╔══

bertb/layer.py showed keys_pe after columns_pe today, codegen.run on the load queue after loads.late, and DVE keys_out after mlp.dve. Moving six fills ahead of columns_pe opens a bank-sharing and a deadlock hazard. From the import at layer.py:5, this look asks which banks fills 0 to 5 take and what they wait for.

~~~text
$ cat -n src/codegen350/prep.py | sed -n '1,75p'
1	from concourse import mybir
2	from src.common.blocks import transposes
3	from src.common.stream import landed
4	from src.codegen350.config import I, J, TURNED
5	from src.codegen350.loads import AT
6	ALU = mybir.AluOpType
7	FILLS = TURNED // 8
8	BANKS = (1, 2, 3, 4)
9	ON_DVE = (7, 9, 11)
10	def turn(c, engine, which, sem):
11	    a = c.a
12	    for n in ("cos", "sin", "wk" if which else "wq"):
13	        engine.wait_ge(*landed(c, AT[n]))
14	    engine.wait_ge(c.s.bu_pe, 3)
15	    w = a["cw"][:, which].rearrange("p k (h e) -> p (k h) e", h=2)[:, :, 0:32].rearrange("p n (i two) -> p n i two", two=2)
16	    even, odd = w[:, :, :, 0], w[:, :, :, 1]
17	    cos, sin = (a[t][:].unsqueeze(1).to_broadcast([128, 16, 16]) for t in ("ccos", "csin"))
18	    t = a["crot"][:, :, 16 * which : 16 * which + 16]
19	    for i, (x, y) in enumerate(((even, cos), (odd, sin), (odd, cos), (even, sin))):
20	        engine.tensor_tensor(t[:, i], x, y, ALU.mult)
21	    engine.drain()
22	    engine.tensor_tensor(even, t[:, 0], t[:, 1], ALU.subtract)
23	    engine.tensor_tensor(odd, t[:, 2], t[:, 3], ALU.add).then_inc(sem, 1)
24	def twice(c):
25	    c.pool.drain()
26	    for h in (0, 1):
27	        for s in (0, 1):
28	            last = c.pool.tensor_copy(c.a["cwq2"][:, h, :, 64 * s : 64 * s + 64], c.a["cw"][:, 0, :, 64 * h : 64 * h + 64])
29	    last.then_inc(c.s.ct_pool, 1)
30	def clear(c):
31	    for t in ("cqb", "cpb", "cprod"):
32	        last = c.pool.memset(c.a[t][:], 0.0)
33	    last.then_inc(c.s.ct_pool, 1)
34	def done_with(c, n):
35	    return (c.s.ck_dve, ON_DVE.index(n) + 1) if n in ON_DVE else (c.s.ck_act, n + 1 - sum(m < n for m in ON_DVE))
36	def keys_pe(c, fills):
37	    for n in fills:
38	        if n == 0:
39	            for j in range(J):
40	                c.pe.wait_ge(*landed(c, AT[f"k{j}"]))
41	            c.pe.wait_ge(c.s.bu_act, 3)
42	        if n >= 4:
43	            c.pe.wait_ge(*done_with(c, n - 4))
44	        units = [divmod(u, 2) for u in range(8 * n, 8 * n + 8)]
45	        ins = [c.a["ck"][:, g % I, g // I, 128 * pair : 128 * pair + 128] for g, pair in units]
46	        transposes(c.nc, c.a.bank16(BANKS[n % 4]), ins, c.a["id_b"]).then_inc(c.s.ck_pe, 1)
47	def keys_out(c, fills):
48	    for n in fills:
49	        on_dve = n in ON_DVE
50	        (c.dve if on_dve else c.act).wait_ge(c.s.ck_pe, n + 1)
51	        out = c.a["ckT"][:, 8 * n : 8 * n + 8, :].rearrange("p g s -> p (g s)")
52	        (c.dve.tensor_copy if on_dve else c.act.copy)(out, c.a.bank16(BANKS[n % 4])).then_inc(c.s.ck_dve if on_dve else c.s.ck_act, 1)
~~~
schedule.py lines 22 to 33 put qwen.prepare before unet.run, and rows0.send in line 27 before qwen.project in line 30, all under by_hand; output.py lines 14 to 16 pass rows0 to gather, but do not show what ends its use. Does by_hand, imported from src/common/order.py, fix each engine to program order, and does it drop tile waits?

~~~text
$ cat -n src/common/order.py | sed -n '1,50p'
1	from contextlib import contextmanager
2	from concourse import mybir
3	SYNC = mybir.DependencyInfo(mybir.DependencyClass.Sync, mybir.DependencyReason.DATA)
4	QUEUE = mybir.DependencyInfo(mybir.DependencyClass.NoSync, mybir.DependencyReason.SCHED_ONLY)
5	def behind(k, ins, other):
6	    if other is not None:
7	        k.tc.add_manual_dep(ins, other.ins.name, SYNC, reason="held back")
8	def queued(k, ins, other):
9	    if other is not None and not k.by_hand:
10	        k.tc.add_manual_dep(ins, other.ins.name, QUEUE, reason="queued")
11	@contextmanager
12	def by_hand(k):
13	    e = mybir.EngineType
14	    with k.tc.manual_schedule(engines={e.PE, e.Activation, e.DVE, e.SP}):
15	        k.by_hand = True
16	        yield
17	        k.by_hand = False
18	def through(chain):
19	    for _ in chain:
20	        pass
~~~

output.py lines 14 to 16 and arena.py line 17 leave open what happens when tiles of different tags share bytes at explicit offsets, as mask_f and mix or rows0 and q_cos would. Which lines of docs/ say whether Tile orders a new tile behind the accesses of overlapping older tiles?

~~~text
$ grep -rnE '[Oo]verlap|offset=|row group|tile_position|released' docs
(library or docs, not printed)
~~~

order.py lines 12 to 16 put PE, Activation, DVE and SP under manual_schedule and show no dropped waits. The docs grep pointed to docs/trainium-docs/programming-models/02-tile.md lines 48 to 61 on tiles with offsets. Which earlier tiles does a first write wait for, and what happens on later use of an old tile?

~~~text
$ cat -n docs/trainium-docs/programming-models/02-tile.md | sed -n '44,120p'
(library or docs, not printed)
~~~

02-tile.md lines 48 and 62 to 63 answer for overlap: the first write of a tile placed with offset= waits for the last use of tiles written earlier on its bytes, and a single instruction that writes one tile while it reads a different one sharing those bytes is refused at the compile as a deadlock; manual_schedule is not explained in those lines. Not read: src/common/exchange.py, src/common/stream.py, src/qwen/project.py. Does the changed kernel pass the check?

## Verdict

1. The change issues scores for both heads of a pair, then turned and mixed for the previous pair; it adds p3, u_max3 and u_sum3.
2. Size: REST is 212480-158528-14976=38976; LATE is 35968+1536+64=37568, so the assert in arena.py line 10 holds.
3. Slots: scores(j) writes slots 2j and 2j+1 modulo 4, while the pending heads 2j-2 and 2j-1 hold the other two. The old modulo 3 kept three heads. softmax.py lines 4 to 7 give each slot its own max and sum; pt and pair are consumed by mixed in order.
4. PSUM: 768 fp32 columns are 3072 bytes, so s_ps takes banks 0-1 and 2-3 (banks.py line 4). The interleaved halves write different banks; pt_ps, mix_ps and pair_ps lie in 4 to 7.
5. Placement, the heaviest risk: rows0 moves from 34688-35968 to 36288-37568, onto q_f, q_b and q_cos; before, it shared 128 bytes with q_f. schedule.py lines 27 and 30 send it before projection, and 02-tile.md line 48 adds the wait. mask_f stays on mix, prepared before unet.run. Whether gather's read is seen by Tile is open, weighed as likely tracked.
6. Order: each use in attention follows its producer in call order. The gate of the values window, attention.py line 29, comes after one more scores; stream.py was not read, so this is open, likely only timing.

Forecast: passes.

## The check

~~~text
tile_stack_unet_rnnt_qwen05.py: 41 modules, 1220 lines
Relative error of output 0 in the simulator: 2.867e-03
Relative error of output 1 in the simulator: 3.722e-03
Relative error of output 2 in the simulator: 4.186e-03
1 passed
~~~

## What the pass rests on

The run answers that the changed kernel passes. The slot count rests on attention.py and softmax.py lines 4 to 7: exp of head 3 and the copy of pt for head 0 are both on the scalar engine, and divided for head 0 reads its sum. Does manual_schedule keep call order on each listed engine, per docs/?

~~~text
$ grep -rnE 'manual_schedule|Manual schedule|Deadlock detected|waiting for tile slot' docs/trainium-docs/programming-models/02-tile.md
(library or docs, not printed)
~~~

╚══

[Task to carry out]
Copy whichever lines above contain the string "simulator".

[Expected answer]
Relative error of output 0 in the simulator: 2.867e-03
Relative error of output 1 in the simulator: 3.722e-03
Relative error of output 2 in the simulator: 4.186e-03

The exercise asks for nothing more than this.